◆ PROMPT: Using the data that follows, return exactly the lines from the one that contains "a demonstrated fault." through the one that contains "6. Overwrite across", ends included.

◆ RECORDS FOR PROCESSING:
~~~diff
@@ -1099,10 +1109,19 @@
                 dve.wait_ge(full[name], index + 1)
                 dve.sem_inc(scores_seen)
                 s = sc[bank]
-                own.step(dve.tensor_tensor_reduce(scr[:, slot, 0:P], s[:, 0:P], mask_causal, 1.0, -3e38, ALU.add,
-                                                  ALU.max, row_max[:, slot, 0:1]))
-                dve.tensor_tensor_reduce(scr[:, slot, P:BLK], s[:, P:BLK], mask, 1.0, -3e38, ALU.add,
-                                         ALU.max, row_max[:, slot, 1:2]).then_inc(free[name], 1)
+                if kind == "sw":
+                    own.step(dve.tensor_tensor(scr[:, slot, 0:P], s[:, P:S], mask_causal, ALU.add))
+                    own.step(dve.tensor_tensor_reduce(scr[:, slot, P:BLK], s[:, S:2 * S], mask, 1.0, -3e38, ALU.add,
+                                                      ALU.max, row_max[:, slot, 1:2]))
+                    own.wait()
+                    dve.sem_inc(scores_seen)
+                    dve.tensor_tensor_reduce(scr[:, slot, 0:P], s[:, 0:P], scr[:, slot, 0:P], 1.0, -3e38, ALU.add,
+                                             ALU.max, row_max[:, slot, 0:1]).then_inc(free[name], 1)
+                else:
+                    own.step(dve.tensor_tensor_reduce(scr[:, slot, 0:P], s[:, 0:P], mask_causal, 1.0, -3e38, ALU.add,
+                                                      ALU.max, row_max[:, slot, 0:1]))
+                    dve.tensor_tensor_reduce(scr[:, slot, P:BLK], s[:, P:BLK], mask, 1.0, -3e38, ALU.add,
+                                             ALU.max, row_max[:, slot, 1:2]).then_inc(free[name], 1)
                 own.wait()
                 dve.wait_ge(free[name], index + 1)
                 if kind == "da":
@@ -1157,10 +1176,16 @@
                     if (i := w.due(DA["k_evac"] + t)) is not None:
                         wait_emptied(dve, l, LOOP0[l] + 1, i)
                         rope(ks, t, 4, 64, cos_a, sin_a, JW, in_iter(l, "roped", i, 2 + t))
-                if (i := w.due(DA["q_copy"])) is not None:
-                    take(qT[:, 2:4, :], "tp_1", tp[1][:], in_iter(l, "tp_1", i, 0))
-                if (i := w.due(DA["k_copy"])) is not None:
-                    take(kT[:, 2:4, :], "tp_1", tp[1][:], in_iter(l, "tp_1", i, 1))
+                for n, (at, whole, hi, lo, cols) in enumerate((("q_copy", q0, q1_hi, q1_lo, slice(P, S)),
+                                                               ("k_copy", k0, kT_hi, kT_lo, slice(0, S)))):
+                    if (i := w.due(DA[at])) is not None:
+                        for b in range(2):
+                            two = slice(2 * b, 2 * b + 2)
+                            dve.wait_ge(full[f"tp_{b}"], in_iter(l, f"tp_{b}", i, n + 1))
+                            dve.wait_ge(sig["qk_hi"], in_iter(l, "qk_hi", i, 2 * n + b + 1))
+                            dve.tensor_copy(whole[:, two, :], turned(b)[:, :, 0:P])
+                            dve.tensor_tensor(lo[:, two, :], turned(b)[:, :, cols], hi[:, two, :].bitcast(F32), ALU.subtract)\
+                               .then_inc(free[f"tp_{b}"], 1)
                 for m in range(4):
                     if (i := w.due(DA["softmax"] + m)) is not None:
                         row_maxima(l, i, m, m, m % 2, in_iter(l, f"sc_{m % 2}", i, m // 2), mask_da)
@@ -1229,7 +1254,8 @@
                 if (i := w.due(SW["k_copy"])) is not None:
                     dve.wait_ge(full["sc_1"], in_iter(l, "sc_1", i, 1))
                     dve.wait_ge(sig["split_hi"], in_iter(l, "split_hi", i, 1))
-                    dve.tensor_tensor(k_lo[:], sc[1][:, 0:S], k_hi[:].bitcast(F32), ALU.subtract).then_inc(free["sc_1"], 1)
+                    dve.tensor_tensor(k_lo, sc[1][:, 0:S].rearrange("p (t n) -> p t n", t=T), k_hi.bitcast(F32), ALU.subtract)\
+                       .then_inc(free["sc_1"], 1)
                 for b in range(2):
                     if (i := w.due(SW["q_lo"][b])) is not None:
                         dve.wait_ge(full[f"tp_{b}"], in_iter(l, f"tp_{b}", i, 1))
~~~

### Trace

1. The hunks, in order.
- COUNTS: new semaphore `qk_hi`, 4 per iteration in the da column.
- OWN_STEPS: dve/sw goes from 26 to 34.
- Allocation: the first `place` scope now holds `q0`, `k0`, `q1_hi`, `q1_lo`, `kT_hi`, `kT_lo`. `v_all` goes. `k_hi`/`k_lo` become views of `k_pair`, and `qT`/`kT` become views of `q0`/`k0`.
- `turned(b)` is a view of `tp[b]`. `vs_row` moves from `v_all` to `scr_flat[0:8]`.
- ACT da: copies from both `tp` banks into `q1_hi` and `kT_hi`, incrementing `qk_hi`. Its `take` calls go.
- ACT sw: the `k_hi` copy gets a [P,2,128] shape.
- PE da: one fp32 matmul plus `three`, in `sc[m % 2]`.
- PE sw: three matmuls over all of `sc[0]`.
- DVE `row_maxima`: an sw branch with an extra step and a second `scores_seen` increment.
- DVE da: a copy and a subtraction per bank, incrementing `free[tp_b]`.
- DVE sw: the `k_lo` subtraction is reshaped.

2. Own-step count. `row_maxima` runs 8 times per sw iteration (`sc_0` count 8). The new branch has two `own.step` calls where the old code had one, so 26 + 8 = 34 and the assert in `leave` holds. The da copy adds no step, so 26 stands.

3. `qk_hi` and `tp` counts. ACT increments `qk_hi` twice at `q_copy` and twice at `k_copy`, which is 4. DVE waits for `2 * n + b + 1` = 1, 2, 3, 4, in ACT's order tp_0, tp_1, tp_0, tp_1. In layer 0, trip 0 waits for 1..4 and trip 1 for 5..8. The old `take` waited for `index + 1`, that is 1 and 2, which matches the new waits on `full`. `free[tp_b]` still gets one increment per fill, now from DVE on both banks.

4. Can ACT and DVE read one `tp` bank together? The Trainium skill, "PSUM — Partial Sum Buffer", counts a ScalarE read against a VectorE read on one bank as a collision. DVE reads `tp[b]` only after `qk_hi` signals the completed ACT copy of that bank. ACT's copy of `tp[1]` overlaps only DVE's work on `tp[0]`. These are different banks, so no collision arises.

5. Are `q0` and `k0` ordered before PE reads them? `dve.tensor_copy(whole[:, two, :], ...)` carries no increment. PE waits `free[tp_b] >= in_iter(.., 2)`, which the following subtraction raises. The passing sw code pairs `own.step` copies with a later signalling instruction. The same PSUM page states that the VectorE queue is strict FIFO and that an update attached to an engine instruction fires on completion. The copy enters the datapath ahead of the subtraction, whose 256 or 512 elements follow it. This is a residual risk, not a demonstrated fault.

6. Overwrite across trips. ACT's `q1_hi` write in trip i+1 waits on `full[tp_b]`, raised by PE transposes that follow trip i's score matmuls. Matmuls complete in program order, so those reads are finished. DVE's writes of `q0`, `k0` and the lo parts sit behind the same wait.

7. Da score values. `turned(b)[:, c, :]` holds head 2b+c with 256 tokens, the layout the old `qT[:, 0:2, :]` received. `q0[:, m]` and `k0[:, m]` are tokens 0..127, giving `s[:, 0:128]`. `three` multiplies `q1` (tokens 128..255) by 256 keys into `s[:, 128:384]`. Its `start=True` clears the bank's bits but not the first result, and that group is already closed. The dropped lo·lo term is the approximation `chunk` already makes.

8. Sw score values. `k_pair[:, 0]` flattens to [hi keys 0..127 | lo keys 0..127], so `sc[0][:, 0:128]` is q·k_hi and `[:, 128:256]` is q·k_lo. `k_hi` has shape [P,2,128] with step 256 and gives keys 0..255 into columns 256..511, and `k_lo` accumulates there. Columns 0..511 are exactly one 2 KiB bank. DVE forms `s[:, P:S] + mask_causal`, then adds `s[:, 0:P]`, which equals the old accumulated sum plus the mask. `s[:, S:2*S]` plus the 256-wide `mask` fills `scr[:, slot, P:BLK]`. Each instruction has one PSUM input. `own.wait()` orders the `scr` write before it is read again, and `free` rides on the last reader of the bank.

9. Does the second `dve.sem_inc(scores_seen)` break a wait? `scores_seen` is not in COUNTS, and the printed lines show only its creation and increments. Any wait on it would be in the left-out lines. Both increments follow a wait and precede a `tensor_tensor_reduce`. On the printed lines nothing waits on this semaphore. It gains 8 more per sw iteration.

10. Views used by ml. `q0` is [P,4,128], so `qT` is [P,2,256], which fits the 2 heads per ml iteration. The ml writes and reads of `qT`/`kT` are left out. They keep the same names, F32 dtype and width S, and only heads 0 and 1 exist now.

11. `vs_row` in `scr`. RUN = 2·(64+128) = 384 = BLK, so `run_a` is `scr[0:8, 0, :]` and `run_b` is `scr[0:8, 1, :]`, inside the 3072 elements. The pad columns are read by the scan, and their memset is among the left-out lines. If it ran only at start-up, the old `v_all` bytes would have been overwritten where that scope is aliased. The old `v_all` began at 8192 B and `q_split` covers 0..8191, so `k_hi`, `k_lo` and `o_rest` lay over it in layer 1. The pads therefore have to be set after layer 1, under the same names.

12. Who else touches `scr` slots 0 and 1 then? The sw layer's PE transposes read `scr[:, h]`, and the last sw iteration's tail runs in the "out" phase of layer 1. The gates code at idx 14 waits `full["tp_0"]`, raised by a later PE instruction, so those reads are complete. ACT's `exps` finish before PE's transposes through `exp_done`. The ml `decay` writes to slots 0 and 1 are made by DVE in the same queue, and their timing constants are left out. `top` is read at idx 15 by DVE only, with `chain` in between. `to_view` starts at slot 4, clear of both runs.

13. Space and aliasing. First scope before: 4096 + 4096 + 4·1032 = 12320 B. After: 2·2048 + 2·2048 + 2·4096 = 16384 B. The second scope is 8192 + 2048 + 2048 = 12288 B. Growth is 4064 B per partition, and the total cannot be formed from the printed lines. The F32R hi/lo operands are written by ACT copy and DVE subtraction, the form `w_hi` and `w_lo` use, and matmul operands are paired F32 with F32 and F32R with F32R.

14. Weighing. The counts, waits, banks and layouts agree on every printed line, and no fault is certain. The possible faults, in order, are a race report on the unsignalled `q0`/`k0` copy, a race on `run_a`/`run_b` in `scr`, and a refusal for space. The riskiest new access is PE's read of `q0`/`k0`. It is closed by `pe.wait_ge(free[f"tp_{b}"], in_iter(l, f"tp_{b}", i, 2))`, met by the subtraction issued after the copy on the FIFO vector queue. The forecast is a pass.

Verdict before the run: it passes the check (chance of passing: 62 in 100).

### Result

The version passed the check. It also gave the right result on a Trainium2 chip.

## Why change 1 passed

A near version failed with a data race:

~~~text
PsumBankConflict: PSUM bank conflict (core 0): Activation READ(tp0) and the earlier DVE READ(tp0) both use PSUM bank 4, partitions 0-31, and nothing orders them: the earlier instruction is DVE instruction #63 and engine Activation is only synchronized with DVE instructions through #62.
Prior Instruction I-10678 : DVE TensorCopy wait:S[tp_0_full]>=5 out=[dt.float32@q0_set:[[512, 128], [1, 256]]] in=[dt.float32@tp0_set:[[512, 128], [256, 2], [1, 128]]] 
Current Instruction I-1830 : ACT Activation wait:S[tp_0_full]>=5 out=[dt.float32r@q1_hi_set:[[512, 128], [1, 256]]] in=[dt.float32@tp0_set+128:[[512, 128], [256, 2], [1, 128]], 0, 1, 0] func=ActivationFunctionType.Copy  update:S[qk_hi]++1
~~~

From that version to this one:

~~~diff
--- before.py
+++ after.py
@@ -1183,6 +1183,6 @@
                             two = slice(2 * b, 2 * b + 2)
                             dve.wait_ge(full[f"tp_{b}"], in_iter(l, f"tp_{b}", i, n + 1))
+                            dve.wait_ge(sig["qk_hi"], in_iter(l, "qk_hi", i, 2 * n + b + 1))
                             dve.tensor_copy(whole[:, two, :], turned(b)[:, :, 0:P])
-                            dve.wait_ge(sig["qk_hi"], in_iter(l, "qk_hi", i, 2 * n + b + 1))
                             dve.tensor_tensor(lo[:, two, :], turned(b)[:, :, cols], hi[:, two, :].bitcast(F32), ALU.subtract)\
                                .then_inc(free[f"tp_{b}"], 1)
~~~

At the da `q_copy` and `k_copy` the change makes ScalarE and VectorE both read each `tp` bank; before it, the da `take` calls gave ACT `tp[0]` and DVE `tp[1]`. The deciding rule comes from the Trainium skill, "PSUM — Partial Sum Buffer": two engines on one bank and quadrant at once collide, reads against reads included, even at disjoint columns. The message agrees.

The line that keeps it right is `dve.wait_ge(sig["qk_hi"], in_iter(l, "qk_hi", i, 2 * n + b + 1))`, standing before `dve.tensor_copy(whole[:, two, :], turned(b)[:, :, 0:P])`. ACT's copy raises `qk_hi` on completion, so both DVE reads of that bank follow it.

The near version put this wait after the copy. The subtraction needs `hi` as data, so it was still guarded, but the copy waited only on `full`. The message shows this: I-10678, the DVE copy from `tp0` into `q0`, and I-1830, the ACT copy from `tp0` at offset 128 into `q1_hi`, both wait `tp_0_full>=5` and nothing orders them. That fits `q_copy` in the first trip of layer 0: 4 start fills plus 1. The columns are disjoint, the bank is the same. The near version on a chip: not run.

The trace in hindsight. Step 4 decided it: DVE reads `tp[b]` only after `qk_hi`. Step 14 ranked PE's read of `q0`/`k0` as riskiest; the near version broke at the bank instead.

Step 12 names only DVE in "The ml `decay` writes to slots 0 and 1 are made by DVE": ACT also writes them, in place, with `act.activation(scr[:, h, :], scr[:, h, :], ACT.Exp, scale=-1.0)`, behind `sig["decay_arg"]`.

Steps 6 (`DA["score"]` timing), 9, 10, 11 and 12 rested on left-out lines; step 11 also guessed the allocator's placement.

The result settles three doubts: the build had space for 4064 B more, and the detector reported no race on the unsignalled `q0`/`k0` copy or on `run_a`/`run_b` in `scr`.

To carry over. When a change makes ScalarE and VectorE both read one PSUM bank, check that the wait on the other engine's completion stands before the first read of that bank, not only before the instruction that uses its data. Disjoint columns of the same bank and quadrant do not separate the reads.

◆ TASK RESULT:
5. Are `q0` and `k0` ordered before PE reads them? `dve.tensor_copy(whole[:, two, :], ...)` carries no increment. PE waits `free[tp_b] >= in_iter(.., 2)`, which the following subtraction raises. The passing sw code pairs `own.step` copies with a later signalling instruction. The same PSUM page states that the VectorE queue is strict FIFO and that an update attached to an engine instruction fires on completion. The copy enters the datapath ahead of the subtraction, whose 256 or 512 elements follow it. This is a residual risk, not a demonstrated fault.

6. Overwrite across trips. ACT's `q1_hi` write in trip i+1 waits on `full[tp_b]`, raised by PE transposes that follow trip i's score matmuls. Matmuls complete in program order, so those reads are finished. DVE's writes of `q0`, `k0` and the lo parts sit behind the same wait.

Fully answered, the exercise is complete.